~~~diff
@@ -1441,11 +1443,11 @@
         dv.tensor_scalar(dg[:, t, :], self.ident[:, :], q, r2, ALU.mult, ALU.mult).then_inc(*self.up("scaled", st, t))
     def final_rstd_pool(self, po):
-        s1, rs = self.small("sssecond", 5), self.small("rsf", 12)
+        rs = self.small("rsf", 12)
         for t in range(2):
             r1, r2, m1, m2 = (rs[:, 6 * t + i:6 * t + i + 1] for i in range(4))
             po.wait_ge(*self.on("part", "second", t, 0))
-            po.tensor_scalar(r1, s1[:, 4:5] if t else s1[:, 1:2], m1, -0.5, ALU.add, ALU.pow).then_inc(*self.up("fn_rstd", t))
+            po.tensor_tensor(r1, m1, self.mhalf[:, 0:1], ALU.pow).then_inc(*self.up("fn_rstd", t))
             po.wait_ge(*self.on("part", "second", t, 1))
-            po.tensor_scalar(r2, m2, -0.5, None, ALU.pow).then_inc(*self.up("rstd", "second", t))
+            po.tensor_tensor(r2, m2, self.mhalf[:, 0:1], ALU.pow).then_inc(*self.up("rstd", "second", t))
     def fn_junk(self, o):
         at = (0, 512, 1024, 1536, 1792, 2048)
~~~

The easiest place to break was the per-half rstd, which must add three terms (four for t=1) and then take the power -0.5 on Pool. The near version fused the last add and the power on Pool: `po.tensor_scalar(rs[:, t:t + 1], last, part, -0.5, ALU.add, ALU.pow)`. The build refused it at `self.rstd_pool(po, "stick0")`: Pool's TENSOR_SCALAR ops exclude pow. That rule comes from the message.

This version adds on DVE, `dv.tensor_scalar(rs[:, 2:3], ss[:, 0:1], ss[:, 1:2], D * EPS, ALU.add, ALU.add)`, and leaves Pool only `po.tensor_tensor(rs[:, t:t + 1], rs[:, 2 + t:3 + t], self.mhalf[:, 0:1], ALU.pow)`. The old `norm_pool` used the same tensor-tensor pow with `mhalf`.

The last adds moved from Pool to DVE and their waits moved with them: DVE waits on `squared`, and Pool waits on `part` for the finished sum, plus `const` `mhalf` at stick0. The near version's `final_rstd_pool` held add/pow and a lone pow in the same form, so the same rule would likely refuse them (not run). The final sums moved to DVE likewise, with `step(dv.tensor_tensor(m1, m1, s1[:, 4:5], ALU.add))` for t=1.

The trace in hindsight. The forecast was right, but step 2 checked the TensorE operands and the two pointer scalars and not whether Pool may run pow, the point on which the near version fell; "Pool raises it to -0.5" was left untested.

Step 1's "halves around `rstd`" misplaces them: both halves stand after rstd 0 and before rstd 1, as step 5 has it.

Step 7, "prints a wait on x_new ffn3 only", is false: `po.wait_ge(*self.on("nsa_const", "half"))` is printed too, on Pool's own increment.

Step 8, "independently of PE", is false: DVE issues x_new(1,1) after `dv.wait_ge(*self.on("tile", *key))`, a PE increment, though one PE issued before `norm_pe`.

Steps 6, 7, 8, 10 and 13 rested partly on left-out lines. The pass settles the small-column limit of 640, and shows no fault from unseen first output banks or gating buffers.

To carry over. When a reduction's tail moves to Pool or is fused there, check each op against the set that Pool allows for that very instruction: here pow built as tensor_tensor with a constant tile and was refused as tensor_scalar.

_INSTRUCTIONS FOR THE TASK_
Repeat exactly the lines above, starting with the line that contains "Steps 6, 7, 8, 10" and ending with the last line, both included, and nothing else.

_ANSWER TO THE PROBLEM_
Steps 6, 7, 8, 10 and 13 rested partly on left-out lines. The pass settles the small-column limit of 640, and shows no fault from unseen first output banks or gating buffers.

To carry over. When a reduction's tail moves to Pool or is fused there, check each op against the set that Pool allows for that very instruction: here pow built as tensor_tensor with a constant tile and was refused as tensor_scalar.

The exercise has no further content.